> WHAT THE EXERCISE ASKS
Which lines below include "turns"? Copy them all.

> DATA TO EXAMINE
_____
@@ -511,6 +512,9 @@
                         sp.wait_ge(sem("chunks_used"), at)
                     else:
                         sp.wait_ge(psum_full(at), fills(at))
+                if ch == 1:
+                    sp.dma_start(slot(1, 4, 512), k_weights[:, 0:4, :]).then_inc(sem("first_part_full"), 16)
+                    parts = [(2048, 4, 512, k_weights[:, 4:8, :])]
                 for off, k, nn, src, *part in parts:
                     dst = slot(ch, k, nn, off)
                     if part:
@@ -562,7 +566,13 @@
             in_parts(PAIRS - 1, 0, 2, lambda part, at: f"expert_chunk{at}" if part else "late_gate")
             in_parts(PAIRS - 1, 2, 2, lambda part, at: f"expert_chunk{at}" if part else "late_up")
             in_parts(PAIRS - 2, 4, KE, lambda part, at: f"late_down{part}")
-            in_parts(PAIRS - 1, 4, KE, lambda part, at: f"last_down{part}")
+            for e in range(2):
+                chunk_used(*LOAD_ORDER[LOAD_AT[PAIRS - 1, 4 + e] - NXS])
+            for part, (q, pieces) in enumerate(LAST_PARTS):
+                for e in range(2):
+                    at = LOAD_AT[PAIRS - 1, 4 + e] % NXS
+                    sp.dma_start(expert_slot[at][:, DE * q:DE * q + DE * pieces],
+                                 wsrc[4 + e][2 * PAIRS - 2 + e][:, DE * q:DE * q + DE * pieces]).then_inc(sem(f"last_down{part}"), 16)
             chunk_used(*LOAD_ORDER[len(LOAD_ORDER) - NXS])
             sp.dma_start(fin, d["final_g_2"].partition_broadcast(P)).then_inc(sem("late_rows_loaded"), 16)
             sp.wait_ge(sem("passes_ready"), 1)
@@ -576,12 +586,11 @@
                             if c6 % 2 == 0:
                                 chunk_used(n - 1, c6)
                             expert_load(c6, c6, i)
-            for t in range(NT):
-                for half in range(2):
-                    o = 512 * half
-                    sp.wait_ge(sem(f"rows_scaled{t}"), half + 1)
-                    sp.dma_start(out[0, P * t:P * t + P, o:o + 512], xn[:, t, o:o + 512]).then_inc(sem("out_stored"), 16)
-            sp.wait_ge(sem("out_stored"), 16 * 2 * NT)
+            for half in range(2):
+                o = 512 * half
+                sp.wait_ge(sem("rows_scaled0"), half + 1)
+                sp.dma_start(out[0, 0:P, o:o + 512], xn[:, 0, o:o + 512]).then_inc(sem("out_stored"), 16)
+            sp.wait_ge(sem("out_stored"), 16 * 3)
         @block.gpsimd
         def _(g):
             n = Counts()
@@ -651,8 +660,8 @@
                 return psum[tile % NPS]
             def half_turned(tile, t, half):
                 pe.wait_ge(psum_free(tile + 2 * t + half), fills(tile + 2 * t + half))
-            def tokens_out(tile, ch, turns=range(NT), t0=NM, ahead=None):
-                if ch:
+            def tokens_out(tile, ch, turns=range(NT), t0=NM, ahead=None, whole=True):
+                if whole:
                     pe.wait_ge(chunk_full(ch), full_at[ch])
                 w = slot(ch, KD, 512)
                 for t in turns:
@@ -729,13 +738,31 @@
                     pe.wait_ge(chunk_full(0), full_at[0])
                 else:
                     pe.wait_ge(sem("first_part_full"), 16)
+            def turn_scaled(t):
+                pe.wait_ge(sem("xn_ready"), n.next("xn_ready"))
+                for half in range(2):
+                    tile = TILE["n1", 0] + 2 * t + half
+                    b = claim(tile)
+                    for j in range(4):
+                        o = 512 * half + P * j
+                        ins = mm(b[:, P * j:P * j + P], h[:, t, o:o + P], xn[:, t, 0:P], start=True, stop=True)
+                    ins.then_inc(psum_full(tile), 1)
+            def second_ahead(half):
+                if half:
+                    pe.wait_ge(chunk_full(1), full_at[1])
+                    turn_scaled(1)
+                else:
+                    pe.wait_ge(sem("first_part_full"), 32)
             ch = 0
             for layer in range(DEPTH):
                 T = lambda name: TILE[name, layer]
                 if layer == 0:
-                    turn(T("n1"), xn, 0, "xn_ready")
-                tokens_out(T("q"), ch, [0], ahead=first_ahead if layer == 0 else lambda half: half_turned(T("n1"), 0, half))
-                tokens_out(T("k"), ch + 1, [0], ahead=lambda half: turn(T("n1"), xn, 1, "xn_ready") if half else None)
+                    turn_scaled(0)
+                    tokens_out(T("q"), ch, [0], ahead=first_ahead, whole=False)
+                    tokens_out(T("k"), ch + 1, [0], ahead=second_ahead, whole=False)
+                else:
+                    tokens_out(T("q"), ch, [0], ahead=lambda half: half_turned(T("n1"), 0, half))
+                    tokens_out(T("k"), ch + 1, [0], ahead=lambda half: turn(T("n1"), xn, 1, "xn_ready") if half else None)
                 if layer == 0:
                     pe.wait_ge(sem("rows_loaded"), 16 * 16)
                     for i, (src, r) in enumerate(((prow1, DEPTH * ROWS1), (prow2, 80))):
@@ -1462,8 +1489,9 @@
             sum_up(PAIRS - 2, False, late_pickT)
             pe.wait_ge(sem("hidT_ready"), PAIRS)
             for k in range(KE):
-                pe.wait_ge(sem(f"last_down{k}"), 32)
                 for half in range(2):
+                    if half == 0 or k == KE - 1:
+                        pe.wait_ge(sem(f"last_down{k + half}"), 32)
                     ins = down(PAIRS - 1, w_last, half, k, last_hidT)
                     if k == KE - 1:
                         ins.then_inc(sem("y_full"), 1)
_____
> SOLUTION TO THE EXERCISE
-            def tokens_out(tile, ch, turns=range(NT), t0=NM, ahead=None):
+            def tokens_out(tile, ch, turns=range(NT), t0=NM, ahead=None, whole=True):
                 for t in turns:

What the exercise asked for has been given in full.